**Task instructions**. After repeating the line containing "- The first", stop; until then, repeat each line of the listing below exactly, starting with the first.

**Extracted information**.

════════════════

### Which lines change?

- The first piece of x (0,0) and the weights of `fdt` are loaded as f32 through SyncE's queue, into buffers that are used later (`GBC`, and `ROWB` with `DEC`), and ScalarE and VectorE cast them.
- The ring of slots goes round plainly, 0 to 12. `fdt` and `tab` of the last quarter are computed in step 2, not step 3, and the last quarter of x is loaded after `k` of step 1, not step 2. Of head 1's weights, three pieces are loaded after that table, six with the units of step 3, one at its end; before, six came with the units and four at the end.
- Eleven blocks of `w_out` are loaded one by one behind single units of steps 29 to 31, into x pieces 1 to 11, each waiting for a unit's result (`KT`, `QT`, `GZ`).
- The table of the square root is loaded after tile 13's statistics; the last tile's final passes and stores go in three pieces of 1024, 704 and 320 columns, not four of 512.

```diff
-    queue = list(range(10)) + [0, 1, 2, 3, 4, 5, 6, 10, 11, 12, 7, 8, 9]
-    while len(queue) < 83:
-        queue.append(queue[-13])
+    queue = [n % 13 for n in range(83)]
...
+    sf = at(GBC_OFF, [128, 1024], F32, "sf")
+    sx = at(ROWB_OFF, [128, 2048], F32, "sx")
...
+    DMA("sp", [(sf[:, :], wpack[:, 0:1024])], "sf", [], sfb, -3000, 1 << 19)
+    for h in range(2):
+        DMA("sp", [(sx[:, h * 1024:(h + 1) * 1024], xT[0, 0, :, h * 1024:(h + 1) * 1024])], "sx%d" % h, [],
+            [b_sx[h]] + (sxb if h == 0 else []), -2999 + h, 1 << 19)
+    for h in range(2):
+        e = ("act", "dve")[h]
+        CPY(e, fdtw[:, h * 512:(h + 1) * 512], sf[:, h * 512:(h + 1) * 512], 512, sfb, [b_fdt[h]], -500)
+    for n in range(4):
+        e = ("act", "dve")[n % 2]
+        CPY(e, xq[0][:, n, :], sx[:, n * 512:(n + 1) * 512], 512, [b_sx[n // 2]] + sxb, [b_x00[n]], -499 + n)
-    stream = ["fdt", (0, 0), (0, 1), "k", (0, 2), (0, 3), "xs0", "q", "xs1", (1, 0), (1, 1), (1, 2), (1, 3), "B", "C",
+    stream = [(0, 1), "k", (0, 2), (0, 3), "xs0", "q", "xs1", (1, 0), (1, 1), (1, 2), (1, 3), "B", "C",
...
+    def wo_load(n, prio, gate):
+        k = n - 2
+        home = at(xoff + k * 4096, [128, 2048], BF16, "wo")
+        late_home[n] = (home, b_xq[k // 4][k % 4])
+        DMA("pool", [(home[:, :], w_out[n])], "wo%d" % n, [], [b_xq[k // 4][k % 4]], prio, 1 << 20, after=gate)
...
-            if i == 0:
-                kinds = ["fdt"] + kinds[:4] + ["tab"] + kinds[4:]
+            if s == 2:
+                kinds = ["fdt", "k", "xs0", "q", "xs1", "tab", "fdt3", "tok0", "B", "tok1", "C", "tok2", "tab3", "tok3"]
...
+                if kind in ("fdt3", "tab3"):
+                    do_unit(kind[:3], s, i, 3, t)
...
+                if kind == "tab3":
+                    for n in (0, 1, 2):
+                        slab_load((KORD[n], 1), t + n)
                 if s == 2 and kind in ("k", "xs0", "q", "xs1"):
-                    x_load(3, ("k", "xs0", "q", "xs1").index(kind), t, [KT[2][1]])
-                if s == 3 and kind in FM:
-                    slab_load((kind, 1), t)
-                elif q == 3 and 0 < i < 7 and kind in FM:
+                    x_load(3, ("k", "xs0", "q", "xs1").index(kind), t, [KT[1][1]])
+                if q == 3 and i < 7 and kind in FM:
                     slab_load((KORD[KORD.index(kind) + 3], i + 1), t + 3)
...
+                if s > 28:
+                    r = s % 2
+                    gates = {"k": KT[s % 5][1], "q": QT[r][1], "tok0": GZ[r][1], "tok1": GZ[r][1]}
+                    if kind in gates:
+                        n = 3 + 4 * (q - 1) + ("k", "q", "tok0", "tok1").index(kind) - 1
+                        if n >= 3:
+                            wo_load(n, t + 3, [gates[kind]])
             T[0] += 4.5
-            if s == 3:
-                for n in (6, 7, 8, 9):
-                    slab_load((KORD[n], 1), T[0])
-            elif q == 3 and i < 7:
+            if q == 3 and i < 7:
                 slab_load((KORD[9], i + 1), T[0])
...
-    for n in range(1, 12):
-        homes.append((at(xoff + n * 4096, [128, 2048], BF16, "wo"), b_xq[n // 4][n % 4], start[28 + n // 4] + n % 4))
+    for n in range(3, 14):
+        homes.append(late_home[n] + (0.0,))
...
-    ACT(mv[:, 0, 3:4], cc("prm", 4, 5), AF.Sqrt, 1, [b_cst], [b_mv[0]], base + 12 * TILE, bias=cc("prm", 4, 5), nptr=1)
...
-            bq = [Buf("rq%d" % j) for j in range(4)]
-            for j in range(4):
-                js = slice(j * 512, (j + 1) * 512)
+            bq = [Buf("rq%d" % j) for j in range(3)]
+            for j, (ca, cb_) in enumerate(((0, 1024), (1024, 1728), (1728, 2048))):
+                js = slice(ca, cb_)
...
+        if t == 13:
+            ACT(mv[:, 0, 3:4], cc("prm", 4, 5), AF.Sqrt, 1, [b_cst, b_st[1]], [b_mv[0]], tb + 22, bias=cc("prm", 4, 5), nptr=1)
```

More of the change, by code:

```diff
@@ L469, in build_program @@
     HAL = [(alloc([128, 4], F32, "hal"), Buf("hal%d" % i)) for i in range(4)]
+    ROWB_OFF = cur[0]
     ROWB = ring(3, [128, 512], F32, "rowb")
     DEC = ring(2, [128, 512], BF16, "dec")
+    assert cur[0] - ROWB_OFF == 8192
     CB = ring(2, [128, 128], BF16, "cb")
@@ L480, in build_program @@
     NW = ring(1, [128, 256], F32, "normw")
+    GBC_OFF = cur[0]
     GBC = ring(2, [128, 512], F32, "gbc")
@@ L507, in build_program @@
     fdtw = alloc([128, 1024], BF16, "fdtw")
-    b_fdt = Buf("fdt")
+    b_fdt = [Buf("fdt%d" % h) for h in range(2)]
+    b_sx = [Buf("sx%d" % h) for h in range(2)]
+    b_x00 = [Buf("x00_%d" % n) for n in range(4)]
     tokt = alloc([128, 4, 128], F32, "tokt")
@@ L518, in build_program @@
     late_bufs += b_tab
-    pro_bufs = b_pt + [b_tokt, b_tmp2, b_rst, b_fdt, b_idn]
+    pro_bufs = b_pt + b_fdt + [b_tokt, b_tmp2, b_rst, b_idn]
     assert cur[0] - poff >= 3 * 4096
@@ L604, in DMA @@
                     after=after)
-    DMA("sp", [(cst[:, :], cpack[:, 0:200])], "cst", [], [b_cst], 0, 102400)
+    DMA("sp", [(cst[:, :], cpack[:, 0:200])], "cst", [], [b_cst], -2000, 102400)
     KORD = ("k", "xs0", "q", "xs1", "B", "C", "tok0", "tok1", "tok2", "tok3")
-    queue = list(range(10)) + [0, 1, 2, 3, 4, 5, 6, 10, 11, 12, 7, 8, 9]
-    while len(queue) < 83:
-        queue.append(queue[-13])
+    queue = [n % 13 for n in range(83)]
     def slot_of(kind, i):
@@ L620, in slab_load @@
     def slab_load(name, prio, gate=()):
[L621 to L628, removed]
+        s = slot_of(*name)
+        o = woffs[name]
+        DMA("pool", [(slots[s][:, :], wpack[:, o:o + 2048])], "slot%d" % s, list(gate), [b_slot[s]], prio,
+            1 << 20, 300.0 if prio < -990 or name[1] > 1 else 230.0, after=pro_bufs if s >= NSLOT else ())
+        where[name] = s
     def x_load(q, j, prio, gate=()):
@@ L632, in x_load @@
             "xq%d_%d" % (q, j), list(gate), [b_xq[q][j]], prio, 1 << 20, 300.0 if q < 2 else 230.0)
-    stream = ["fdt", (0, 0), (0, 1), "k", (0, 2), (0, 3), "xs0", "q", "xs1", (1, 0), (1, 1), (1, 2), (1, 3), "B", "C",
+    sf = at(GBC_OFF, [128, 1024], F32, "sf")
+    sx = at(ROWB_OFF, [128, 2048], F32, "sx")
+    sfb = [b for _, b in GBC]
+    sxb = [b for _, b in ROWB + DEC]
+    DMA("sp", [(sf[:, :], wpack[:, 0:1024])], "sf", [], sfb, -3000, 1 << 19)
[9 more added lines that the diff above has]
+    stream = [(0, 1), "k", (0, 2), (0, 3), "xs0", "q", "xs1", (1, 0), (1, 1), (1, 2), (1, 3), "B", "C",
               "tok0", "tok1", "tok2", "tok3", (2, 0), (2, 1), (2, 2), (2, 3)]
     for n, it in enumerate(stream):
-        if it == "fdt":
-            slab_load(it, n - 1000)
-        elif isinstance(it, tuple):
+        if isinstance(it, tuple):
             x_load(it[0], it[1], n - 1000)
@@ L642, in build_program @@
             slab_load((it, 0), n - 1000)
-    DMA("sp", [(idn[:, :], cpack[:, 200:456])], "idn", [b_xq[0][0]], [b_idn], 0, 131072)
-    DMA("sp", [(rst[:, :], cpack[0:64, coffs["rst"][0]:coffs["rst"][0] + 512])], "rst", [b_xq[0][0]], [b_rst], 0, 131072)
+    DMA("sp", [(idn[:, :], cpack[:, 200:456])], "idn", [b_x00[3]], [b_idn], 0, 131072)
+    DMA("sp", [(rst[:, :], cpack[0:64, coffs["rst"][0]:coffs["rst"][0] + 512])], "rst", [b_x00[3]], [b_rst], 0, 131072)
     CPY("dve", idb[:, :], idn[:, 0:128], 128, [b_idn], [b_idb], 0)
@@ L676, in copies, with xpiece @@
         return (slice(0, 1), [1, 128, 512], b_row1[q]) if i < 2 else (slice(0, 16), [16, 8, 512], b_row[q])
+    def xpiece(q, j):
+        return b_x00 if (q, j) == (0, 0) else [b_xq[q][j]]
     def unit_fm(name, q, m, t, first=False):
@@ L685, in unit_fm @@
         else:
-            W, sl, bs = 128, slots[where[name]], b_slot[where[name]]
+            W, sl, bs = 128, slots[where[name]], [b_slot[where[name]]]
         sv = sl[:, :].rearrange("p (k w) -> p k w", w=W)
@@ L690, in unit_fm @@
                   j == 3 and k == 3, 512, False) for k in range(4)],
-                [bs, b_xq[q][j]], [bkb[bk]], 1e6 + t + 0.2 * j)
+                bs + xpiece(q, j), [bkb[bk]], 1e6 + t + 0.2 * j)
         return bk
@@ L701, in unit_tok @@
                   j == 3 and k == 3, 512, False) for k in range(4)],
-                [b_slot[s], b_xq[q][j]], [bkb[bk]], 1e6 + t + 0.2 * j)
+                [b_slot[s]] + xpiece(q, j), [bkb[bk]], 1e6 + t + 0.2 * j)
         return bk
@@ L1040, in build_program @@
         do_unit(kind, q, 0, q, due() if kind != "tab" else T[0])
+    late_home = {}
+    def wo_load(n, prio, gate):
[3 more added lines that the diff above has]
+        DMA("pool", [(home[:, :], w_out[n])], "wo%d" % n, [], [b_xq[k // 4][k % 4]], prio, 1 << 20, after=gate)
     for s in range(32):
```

════════════════

**Result of this task**.
### Which lines change?

- The first piece of x (0,0) and the weights of `fdt` are loaded as f32 through SyncE's queue, into buffers that are used later (`GBC`, and `ROWB` with `DEC`), and ScalarE and VectorE cast them.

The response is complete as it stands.